## AIM OF THE TASK
For this exercise, restate word for word only the lines from the first line of the data to the line containing "(0.9971–0.9995) | −3.0 ± 1.0 | 6.3 |".

## DATA SHOWN
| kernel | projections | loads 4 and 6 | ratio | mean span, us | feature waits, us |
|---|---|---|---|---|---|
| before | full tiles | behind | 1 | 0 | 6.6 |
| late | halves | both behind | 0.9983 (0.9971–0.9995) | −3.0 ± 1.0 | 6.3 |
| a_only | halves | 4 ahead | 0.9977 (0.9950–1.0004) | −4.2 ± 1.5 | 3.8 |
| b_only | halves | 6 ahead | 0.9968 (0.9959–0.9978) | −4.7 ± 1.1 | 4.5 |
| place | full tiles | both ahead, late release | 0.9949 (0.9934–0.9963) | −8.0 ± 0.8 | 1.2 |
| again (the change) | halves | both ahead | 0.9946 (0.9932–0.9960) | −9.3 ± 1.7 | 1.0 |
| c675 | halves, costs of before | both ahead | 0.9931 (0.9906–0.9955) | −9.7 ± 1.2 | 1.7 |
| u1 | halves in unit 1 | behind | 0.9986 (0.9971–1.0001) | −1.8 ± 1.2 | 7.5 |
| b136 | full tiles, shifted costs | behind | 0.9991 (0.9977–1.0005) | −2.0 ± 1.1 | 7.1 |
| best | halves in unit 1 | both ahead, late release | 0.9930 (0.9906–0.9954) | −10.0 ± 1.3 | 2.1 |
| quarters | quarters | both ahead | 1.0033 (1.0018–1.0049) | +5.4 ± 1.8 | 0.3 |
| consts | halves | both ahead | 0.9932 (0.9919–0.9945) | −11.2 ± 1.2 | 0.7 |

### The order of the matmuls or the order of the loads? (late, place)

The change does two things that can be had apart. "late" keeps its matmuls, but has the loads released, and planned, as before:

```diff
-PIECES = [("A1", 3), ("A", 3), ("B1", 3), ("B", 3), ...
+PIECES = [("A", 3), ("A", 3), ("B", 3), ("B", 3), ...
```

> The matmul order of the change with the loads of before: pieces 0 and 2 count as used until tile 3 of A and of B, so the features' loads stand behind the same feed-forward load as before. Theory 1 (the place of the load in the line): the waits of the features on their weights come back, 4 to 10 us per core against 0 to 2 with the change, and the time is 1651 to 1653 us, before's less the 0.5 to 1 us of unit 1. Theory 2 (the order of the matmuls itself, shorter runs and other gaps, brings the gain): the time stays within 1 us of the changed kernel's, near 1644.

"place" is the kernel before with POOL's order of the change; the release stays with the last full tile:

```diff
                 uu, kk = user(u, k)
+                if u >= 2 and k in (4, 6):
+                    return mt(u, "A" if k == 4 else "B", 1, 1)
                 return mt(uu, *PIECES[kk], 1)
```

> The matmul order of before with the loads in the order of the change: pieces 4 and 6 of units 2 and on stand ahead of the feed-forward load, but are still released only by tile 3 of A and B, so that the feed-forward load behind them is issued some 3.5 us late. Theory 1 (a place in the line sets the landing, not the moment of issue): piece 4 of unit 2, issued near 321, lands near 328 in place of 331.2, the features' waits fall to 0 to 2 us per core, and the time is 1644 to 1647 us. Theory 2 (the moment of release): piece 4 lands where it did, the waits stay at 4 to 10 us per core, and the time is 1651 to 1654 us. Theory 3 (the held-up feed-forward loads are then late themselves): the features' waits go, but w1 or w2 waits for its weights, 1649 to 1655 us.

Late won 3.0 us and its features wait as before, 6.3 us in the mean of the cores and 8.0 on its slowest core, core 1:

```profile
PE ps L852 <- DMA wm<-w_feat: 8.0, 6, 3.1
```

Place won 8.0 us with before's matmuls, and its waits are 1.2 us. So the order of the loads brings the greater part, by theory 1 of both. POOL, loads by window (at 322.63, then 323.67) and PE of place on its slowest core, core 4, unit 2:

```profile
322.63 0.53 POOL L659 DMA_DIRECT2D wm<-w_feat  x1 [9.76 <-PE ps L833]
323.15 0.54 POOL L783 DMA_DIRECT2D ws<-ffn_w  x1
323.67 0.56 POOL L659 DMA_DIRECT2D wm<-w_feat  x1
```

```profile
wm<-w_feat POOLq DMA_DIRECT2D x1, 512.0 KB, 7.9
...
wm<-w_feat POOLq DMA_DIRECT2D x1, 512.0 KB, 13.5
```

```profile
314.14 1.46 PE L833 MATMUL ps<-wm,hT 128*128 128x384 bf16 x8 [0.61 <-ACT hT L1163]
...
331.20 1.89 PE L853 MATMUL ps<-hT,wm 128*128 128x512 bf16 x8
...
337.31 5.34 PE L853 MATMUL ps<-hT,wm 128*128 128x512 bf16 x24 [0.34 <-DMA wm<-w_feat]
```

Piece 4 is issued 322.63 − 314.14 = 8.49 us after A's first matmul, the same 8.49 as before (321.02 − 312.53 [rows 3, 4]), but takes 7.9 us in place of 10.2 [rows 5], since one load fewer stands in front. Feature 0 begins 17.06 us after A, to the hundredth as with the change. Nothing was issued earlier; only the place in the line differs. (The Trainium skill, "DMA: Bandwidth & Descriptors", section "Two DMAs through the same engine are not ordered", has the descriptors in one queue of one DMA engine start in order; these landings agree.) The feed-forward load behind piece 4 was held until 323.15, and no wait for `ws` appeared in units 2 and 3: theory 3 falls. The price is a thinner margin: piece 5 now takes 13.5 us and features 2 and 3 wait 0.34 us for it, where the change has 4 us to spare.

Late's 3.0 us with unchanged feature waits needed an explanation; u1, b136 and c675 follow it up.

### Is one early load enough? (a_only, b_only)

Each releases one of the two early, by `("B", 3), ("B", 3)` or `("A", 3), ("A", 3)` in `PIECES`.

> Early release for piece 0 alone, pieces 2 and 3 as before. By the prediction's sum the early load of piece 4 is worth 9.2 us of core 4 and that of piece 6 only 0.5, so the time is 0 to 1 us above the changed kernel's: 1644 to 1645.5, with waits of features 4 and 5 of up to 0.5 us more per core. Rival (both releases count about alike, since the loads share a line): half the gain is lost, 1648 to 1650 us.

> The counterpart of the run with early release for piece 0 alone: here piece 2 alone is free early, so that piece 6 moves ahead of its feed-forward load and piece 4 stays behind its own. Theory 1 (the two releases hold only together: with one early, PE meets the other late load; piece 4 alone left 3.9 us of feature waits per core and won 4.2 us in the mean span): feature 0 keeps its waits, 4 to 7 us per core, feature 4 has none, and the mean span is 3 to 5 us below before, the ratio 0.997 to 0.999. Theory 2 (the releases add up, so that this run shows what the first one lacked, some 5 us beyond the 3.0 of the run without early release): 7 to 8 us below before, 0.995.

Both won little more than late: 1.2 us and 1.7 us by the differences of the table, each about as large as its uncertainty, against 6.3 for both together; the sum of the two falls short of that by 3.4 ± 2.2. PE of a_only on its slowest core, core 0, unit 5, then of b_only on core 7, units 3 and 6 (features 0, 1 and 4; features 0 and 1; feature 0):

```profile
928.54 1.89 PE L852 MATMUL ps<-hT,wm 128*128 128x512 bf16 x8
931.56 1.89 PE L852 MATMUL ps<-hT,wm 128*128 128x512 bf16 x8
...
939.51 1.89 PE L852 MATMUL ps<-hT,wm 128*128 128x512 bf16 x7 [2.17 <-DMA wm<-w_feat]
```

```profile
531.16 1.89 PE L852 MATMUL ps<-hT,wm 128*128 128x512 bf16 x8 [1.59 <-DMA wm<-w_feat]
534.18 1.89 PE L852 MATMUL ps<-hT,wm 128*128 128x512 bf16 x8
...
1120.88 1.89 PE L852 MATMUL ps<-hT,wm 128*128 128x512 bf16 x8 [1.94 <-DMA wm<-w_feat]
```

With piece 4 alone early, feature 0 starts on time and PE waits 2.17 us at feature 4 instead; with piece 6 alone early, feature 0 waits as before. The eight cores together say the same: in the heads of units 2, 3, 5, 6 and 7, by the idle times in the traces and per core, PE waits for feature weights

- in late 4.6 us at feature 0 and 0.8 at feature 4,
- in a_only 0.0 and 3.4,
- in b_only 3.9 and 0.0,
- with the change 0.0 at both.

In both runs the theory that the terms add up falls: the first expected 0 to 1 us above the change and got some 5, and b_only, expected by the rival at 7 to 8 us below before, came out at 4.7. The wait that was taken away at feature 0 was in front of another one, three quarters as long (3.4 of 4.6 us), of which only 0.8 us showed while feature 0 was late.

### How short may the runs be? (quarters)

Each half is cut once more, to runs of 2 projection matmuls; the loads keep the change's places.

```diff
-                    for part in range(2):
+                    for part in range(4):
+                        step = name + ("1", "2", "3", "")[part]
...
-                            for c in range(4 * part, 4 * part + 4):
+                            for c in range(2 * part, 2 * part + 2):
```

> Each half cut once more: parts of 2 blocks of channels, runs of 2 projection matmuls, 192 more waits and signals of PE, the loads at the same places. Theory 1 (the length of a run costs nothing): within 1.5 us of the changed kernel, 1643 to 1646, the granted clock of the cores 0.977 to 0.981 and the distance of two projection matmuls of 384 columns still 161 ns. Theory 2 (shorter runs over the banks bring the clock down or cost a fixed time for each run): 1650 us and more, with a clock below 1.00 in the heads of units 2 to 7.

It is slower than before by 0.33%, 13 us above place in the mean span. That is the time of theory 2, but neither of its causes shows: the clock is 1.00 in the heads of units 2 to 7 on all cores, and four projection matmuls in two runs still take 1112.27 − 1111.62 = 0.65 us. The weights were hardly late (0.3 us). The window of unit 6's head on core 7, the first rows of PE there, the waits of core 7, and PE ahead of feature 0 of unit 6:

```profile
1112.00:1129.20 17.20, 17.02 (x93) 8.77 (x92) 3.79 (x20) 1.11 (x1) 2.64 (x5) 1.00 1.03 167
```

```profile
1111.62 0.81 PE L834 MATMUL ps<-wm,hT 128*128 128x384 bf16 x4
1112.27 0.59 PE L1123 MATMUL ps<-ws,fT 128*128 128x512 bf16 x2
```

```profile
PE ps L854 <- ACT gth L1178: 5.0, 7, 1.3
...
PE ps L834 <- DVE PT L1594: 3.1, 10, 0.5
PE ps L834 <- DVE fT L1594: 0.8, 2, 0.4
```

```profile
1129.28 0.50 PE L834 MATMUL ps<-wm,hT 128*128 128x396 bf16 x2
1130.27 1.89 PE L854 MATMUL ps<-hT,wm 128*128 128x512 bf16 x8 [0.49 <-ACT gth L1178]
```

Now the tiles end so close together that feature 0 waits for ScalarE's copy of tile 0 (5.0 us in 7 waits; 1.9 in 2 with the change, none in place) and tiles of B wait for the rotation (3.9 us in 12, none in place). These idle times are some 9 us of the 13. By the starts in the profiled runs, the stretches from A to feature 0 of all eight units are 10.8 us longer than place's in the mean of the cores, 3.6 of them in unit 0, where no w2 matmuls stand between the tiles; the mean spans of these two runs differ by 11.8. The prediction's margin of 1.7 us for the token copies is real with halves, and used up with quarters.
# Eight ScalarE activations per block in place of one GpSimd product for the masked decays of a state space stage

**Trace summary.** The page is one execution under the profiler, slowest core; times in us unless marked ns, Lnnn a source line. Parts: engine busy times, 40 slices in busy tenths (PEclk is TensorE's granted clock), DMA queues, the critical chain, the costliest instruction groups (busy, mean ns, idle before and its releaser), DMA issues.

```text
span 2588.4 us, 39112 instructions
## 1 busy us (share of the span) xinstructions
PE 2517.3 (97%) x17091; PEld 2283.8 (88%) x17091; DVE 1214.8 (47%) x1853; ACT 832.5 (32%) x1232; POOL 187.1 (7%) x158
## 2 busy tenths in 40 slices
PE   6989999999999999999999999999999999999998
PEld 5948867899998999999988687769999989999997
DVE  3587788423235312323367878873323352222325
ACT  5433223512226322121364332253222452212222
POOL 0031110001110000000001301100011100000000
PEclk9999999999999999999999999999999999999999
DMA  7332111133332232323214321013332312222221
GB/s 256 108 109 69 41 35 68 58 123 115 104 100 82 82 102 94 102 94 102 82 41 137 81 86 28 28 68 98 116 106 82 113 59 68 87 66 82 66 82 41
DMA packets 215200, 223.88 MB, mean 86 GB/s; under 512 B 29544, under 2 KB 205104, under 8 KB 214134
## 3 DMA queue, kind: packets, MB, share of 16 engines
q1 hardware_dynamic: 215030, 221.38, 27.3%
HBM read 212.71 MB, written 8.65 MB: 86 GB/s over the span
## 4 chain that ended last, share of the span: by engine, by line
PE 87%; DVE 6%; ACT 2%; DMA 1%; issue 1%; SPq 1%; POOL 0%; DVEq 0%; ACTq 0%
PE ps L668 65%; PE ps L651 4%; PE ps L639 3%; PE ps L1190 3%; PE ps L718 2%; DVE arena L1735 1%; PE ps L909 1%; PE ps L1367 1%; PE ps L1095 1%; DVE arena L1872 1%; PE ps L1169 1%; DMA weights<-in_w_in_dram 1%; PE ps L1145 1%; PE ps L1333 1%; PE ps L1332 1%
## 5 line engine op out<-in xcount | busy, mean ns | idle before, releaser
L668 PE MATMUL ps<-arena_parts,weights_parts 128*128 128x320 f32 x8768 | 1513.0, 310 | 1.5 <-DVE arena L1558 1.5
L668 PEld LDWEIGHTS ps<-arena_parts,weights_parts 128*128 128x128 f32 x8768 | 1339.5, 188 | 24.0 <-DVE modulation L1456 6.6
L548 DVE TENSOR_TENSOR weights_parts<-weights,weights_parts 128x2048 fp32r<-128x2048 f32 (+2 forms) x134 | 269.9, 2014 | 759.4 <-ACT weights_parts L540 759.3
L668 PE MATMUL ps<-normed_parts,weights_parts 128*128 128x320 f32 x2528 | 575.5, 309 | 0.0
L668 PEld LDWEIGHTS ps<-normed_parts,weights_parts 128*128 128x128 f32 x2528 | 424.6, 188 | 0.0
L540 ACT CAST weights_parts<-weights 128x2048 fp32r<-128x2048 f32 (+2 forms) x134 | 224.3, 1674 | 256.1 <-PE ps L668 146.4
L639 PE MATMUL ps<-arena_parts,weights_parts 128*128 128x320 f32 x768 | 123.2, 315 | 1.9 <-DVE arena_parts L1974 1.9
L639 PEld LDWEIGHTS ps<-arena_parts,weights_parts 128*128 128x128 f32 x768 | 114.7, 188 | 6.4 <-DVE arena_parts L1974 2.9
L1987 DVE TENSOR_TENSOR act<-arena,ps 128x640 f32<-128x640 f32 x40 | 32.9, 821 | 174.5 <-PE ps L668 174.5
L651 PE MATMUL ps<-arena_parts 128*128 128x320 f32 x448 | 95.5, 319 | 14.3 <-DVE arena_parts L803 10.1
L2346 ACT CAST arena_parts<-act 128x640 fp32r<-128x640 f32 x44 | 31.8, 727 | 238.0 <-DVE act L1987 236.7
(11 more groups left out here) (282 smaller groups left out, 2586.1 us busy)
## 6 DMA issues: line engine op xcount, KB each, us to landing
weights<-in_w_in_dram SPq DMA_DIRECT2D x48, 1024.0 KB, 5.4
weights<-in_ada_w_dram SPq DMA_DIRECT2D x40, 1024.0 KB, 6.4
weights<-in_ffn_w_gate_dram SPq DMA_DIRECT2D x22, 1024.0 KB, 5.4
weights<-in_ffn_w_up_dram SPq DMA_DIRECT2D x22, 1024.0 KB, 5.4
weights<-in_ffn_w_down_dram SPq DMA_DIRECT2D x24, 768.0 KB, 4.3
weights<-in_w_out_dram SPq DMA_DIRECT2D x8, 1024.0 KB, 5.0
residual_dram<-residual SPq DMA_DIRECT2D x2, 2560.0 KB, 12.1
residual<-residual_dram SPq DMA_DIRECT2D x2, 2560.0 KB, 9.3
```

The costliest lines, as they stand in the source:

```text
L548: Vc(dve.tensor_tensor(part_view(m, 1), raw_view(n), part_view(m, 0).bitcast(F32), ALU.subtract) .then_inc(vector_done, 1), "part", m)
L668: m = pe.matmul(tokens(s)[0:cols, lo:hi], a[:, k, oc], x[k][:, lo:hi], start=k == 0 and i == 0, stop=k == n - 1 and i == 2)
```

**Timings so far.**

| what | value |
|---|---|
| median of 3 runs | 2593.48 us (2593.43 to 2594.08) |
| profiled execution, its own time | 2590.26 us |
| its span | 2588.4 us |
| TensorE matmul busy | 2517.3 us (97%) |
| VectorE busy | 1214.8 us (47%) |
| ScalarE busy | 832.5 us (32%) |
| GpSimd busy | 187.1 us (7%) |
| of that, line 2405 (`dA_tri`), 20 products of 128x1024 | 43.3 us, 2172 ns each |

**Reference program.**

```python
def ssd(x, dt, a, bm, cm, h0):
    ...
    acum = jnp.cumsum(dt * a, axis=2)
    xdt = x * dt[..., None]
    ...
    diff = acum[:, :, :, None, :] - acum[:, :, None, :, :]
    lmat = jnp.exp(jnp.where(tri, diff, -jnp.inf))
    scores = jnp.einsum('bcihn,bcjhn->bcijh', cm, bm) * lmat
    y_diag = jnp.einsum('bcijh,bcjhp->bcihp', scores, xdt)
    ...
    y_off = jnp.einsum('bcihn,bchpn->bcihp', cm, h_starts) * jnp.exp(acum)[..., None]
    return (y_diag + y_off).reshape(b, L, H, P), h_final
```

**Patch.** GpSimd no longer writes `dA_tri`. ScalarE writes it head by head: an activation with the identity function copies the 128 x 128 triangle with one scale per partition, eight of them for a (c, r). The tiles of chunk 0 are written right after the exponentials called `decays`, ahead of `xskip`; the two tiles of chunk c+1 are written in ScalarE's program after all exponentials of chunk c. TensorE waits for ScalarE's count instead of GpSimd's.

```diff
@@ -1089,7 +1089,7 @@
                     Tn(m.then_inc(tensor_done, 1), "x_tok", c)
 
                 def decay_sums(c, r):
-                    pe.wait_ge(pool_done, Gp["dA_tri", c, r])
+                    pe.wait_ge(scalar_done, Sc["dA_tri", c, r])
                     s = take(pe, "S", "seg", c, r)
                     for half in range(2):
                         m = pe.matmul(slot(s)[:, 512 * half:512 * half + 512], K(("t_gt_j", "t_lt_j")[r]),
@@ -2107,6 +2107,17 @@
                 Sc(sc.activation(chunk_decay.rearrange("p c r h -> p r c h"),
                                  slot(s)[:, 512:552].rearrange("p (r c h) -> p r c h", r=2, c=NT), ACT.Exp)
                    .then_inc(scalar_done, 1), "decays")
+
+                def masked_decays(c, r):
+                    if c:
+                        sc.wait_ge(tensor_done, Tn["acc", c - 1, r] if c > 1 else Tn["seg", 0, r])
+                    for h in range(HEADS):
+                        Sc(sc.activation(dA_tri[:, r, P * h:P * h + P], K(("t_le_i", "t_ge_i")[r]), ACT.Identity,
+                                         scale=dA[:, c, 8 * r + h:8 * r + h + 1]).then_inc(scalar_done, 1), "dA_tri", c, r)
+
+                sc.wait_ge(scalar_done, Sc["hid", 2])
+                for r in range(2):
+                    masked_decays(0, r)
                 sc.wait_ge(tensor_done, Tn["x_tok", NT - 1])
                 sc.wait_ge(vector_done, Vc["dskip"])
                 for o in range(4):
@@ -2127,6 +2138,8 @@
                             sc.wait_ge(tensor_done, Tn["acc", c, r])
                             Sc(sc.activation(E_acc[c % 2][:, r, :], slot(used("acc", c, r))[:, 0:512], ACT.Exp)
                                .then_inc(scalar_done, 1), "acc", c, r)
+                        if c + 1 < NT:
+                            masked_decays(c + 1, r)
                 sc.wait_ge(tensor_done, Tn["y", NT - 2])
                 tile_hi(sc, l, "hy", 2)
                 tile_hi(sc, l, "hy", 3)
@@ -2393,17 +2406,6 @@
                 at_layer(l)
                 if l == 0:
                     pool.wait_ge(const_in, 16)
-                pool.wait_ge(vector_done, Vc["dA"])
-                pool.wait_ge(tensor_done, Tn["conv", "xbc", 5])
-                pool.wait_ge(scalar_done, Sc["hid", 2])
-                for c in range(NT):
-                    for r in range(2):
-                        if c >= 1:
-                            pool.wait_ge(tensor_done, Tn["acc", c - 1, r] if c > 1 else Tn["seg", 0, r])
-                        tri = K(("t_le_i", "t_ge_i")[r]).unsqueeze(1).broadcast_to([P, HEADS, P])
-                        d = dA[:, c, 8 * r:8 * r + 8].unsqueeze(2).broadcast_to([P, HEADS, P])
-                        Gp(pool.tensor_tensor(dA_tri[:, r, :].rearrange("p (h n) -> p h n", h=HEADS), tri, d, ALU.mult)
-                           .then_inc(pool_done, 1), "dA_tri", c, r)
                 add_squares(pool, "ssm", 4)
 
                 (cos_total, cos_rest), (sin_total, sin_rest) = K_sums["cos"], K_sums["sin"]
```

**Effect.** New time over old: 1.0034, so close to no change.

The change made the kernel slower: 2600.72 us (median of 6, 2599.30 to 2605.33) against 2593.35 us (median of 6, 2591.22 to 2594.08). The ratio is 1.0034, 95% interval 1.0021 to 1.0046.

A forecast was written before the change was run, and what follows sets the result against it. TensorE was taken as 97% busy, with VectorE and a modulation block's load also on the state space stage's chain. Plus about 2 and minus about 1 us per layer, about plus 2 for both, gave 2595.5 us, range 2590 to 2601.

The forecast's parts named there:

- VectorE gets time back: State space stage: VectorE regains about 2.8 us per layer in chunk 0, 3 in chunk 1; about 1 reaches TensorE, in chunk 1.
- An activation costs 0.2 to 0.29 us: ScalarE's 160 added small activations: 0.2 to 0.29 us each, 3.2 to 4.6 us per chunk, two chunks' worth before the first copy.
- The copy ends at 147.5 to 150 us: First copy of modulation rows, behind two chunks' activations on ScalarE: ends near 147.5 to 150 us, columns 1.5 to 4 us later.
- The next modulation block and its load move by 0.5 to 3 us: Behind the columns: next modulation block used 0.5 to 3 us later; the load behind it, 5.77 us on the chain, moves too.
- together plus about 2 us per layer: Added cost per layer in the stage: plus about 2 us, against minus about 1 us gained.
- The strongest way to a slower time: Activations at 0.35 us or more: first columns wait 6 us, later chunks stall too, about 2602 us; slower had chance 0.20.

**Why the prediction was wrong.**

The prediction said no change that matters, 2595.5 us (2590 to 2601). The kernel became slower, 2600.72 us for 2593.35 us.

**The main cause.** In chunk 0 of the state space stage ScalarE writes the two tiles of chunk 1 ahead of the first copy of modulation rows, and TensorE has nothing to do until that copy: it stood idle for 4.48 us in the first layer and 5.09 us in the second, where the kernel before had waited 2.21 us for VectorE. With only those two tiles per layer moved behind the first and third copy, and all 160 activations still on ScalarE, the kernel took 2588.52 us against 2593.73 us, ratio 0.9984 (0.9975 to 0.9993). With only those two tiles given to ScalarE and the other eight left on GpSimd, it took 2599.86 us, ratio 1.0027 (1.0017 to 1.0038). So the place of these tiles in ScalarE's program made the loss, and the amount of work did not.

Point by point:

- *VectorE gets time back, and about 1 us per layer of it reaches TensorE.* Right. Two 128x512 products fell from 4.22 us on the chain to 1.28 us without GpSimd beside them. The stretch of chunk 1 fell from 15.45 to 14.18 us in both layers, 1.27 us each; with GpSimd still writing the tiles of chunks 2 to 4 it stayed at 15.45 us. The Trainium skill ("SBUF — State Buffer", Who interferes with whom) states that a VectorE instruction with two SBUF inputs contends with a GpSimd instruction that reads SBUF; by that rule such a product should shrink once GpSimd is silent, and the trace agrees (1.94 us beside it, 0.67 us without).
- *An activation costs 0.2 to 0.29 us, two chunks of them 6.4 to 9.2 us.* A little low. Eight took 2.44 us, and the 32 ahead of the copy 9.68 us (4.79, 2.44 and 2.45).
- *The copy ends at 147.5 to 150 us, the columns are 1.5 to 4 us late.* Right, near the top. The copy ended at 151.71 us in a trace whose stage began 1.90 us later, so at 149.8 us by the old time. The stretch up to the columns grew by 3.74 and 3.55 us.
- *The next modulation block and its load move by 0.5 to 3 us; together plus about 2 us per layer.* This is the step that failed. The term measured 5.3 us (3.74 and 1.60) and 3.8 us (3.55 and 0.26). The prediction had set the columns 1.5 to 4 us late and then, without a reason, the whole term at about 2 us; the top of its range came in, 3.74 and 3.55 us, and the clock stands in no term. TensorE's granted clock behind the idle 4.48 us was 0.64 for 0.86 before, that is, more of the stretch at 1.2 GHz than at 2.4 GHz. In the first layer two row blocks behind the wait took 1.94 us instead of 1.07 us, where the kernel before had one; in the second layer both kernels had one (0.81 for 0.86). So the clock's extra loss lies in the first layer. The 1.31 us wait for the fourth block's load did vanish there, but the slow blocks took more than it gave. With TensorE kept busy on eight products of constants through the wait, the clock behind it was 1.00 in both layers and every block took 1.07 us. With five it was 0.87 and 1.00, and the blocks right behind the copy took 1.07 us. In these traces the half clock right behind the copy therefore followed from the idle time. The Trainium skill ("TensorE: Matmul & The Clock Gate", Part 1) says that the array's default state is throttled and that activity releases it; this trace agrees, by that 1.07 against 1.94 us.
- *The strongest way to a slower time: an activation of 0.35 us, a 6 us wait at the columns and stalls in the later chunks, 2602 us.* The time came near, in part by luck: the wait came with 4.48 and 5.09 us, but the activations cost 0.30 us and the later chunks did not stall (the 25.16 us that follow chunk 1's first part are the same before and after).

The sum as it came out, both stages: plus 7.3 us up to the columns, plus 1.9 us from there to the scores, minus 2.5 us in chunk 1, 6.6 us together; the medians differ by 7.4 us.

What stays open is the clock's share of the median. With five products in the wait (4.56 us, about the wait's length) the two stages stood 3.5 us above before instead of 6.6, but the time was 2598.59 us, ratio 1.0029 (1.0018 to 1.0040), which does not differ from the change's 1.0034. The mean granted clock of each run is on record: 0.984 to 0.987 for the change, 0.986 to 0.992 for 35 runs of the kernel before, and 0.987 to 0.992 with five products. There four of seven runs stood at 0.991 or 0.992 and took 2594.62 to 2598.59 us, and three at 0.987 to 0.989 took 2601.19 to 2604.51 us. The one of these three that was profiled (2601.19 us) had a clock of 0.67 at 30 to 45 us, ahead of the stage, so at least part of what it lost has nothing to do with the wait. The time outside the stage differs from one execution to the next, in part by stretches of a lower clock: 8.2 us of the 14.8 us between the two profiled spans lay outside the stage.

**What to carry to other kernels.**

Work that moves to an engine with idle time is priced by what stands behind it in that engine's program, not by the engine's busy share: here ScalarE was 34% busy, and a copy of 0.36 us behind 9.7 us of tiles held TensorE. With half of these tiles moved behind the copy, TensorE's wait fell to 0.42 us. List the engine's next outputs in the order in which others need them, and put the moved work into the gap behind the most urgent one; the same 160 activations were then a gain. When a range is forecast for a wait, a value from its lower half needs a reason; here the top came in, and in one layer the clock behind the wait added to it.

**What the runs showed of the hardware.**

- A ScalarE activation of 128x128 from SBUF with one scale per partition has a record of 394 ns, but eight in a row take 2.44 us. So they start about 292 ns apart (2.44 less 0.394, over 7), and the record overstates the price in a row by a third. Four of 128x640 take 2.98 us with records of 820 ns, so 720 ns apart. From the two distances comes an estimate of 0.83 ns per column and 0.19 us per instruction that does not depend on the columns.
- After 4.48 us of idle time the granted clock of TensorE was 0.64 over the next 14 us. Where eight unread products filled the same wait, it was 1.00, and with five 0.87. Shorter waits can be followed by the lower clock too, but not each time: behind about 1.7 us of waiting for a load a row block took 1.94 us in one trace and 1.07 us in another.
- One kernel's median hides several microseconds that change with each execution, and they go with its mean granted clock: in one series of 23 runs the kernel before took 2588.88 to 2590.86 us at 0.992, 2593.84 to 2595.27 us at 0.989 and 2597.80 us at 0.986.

## SOLUTION TO THIS TASK
| kernel | projections | loads 4 and 6 | ratio | mean span, us | feature waits, us |
|---|---|---|---|---|---|
| before | full tiles | behind | 1 | 0 | 6.6 |
| late | halves | both behind | 0.9983 (0.9971–0.9995) | −3.0 ± 1.0 | 6.3 |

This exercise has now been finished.